Source records —
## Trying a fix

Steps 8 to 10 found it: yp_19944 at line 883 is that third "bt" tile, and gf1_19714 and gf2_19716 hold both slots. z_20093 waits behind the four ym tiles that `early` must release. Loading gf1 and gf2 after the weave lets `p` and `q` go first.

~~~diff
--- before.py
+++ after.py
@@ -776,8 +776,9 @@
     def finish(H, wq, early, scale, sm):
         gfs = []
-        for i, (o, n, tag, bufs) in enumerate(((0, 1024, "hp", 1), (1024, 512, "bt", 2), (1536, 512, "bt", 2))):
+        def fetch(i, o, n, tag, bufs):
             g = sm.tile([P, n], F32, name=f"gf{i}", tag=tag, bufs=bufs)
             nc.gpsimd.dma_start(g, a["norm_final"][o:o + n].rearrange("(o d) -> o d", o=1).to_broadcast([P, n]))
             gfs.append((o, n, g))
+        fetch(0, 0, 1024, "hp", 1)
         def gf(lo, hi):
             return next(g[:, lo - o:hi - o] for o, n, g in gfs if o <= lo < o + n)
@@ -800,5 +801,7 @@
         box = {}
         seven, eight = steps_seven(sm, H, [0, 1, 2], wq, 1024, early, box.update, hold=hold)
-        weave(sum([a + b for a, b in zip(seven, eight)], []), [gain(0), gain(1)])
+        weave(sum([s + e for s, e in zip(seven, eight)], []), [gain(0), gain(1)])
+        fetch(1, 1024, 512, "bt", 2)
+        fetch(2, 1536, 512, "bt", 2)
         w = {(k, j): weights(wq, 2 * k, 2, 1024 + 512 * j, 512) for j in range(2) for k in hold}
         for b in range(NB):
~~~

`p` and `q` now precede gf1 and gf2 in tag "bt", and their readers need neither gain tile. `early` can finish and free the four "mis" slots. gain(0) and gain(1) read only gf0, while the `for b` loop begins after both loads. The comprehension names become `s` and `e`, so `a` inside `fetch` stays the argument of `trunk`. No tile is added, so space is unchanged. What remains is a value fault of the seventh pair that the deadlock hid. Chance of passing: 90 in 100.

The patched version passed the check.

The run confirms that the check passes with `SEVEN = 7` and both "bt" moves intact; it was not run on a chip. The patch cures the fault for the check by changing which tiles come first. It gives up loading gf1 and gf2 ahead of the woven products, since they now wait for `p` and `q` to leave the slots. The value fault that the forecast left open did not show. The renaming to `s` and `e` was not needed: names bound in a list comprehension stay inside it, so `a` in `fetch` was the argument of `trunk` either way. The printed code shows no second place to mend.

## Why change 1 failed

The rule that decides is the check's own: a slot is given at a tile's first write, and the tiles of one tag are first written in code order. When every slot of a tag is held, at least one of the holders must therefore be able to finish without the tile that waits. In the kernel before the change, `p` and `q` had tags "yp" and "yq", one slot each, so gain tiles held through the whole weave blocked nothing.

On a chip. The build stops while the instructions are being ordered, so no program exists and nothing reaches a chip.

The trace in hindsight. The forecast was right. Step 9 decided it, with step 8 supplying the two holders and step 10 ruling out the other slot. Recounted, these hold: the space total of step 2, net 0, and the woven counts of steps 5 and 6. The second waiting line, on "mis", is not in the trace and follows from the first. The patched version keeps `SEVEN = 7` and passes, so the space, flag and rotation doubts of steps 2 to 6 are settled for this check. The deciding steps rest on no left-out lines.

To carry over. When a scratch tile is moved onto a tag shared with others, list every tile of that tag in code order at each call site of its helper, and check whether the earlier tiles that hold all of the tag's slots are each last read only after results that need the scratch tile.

Problem to solve — The word "argument" appears on some lines of the data above; count those lines and return only the number.

Reply — 2